» Problem requirements:
Below this sentence is a listing; return exactly its lines from the one with "- The count" to the one with "- The last trip", both kept, and nothing more.

» Provided data:
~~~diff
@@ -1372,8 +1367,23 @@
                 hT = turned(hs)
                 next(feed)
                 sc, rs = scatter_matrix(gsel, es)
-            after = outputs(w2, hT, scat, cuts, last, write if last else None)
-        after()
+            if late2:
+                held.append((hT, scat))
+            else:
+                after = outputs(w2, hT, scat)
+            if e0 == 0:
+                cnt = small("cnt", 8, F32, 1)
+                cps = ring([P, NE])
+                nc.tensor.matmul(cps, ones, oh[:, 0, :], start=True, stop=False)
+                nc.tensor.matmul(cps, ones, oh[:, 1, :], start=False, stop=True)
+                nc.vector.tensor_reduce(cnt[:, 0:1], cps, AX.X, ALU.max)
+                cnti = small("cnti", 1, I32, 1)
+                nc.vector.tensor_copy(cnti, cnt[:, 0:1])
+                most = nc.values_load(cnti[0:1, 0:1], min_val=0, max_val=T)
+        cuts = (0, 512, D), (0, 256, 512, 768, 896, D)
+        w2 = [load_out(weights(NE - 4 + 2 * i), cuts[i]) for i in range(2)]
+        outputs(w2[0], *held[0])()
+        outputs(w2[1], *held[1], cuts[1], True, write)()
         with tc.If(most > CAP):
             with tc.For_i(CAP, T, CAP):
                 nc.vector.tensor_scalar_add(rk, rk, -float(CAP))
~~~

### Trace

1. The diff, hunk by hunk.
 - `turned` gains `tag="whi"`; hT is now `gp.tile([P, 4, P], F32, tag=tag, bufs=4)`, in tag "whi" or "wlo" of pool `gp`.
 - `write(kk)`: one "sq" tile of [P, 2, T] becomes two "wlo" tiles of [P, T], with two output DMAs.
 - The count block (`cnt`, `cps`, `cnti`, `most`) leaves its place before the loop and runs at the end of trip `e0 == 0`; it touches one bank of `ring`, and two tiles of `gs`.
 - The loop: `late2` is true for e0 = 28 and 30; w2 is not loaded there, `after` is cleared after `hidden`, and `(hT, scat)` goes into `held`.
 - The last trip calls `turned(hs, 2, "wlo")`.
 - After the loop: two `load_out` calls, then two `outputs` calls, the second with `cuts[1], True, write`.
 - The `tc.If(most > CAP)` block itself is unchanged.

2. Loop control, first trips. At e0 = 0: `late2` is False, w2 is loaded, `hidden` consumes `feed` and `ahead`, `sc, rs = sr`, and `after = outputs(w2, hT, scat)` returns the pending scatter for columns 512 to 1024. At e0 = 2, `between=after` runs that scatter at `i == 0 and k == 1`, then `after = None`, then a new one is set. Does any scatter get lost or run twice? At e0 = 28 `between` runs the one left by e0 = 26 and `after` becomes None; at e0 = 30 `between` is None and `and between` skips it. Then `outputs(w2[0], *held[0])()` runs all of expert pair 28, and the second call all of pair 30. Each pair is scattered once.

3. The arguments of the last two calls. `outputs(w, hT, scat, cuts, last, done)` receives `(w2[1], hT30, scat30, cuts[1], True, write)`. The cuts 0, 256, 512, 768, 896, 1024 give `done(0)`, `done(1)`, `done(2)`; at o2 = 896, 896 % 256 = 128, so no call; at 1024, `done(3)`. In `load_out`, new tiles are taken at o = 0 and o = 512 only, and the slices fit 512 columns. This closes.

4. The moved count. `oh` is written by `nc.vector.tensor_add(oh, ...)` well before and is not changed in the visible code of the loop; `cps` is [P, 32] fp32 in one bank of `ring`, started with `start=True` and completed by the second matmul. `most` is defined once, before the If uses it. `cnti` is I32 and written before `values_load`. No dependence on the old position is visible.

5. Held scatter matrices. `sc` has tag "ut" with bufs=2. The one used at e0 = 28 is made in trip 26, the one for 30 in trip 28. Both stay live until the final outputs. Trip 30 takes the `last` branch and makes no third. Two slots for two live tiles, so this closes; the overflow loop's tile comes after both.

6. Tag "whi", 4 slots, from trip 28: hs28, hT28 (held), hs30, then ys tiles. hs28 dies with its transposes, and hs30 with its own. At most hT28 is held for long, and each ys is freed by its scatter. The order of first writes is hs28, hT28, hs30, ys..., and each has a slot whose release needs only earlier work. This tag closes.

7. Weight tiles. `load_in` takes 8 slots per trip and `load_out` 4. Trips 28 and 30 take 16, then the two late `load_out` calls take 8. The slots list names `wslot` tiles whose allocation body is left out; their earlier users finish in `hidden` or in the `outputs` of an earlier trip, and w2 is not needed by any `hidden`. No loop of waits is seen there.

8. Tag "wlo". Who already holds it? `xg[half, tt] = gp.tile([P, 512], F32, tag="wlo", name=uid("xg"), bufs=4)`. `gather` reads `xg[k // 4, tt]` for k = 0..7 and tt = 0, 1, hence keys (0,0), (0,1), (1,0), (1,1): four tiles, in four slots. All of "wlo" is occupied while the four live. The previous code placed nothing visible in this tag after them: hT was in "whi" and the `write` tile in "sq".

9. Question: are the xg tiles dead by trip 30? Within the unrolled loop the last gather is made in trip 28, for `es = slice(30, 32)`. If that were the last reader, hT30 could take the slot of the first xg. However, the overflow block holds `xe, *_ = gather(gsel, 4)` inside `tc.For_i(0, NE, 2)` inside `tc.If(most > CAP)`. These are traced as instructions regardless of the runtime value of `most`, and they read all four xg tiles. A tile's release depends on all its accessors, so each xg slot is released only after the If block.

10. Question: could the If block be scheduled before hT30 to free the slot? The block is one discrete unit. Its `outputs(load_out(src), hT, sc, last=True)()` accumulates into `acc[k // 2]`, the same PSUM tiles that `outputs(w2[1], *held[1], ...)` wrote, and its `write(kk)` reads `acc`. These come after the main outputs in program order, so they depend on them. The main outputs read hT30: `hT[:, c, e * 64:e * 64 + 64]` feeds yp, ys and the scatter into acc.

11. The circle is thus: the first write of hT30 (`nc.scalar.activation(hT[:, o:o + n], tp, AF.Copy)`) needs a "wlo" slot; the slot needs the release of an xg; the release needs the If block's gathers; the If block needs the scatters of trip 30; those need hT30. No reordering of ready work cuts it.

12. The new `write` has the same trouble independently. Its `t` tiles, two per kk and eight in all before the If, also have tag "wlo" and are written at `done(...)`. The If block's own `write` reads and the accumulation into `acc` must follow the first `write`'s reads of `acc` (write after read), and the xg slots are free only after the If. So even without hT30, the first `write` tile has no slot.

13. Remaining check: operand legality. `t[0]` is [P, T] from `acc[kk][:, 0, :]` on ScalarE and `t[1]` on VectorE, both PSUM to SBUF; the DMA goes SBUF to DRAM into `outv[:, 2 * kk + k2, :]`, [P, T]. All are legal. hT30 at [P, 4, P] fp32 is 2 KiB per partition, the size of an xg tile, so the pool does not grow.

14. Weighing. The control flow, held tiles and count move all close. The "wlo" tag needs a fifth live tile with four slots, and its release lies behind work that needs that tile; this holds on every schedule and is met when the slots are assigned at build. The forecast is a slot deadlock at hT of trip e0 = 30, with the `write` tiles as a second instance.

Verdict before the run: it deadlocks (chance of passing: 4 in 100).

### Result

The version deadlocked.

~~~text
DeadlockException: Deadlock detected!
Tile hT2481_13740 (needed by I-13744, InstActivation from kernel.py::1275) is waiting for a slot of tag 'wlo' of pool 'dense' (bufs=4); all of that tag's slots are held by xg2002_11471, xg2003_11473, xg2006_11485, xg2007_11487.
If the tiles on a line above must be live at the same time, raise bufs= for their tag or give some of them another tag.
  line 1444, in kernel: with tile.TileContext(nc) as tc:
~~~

» Response:
 - The count block (`cnt`, `cps`, `cnti`, `most`) leaves its place before the loop and runs at the end of trip `e0 == 0`; it touches one bank of `ring`, and two tiles of `gs`.
 - The loop: `late2` is true for e0 = 28 and 30; w2 is not loaded there, `after` is cleared after `hidden`, and `(hT, scat)` goes into `held`.
 - The last trip calls `turned(hs, 2, "wlo")`.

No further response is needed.